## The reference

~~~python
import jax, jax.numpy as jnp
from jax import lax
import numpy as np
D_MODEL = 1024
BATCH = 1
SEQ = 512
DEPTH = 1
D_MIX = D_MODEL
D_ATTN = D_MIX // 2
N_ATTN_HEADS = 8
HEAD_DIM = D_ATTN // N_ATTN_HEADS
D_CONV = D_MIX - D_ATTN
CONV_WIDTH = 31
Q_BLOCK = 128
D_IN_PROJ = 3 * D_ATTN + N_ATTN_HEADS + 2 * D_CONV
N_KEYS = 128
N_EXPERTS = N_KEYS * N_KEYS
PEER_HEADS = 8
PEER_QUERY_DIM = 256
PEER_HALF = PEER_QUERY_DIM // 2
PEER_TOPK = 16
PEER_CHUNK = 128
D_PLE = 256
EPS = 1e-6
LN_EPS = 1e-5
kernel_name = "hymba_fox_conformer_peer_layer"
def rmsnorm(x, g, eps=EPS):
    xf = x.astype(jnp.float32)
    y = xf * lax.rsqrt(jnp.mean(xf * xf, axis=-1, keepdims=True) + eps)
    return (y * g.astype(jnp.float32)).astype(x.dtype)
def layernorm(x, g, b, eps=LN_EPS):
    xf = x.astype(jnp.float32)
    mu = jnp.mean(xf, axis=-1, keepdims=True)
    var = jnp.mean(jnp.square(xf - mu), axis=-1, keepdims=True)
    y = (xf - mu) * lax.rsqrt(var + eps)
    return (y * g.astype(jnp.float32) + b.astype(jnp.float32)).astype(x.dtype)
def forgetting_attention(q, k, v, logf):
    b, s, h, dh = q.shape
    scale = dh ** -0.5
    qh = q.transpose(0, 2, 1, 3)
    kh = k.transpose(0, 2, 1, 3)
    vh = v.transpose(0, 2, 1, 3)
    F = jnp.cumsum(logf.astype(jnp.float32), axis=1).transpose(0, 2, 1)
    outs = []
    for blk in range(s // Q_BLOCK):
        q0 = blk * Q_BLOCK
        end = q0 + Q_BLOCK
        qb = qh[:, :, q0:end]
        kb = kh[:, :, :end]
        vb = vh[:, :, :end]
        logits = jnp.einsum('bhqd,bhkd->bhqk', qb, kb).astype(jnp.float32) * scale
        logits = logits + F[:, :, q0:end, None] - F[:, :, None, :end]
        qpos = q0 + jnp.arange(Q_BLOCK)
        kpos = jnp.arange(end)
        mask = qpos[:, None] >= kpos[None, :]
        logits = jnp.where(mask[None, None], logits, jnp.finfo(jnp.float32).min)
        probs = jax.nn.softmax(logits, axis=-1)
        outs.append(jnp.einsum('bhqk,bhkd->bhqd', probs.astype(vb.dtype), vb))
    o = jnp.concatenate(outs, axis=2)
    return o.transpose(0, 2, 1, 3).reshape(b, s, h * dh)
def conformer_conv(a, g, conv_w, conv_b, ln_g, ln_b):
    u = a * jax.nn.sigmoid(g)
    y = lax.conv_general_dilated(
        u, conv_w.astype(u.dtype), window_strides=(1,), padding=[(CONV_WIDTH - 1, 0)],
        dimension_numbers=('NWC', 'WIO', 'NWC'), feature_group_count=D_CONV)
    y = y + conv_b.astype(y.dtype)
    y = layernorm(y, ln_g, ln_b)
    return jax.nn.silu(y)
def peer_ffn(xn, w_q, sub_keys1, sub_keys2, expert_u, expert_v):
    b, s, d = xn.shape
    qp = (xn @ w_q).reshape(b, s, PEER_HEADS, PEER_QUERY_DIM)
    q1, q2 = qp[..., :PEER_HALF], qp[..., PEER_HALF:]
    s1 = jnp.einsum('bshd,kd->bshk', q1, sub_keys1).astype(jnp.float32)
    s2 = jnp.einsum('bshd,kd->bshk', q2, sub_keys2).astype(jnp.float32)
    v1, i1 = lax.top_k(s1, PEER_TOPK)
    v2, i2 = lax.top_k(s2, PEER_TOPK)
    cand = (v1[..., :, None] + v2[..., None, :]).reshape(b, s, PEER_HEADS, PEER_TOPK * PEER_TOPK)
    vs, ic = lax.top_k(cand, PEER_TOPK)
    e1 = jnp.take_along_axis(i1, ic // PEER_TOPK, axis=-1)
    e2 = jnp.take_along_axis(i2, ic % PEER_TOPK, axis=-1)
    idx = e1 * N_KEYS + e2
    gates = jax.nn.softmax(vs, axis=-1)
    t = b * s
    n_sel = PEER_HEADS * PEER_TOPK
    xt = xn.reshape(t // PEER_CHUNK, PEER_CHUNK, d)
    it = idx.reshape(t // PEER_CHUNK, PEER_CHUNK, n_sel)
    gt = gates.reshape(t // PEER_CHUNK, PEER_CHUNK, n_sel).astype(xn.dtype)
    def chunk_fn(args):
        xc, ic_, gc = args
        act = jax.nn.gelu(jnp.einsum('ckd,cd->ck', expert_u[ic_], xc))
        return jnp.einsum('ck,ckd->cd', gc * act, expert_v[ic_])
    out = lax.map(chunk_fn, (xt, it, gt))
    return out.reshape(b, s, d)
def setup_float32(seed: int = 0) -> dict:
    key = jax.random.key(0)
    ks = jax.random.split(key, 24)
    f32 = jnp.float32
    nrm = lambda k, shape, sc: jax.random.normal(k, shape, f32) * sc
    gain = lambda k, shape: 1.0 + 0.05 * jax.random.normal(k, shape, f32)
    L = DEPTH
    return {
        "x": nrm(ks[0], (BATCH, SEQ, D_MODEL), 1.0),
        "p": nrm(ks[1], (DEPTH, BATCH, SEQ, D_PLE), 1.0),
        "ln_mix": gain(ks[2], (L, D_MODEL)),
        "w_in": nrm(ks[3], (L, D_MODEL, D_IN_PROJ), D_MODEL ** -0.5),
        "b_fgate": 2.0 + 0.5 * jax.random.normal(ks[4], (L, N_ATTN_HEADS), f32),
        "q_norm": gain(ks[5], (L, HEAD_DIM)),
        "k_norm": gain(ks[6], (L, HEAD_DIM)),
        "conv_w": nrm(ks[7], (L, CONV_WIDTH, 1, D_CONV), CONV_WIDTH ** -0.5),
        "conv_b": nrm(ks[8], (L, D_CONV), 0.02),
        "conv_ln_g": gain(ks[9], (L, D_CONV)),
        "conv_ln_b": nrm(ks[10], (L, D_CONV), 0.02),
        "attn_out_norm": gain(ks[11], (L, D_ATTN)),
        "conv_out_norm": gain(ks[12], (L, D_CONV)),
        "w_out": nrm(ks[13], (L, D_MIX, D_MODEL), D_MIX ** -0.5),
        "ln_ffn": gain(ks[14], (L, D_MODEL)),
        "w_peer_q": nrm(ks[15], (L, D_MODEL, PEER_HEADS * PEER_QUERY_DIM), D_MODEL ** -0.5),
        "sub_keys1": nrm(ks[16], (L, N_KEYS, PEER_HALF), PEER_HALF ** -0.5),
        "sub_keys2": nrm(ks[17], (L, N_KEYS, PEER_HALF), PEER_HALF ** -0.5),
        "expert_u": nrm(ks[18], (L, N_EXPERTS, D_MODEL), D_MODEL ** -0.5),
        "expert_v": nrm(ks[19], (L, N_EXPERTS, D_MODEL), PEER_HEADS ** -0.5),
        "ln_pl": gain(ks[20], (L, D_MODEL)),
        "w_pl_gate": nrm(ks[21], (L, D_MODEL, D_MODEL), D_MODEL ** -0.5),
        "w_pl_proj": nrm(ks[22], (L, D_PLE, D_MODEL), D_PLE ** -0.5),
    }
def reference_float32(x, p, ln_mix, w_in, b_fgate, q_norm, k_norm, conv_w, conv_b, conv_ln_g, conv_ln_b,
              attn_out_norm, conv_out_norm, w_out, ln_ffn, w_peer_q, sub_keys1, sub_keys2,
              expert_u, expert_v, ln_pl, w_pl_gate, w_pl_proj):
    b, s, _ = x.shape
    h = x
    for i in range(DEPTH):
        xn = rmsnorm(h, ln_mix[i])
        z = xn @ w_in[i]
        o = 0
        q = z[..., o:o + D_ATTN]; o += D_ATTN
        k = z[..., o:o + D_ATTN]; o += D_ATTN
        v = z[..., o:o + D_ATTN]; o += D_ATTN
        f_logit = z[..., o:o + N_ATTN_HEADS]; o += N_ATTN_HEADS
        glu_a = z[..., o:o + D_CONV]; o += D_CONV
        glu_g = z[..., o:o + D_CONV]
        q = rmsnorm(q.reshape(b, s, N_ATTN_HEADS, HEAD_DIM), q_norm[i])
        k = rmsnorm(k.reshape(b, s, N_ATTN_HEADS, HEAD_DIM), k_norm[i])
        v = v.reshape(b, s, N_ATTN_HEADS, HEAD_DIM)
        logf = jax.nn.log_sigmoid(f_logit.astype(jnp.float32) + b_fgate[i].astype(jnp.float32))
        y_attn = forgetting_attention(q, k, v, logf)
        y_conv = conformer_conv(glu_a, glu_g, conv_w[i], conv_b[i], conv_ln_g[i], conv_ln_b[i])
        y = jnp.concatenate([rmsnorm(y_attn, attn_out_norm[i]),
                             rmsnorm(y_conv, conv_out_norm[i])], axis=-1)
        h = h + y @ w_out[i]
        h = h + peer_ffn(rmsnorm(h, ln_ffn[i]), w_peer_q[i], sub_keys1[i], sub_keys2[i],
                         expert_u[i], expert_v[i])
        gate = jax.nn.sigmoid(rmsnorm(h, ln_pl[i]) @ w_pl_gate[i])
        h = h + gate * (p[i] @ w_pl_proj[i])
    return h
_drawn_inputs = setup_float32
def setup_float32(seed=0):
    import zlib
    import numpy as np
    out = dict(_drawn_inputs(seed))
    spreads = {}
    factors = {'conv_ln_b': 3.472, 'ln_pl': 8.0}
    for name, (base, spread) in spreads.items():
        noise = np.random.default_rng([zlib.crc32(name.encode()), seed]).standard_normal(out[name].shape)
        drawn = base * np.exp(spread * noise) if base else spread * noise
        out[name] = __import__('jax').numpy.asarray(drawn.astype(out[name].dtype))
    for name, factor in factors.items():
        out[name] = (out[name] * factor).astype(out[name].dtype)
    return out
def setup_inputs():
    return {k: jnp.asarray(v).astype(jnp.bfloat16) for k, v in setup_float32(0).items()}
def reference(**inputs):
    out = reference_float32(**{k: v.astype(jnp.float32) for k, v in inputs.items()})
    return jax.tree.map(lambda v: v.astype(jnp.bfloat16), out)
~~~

TASK GOAL: Only the lines from the one holding "for name, (base, spread)" through the end of the listing should be given again, exactly and with both ends included.

TASK ANSWER:
    for name, (base, spread) in spreads.items():
        noise = np.random.default_rng([zlib.crc32(name.encode()), seed]).standard_normal(out[name].shape)
        drawn = base * np.exp(spread * noise) if base else spread * noise
        out[name] = __import__('jax').numpy.asarray(drawn.astype(out[name].dtype))
    for name, factor in factors.items():
        out[name] = (out[name] * factor).astype(out[name].dtype)
    return out
def setup_inputs():
    return {k: jnp.asarray(v).astype(jnp.bfloat16) for k, v in setup_float32(0).items()}
def reference(**inputs):
    out = reference_float32(**{k: v.astype(jnp.float32) for k, v in inputs.items()})
    return jax.tree.map(lambda v: v.astype(jnp.bfloat16), out)
~~~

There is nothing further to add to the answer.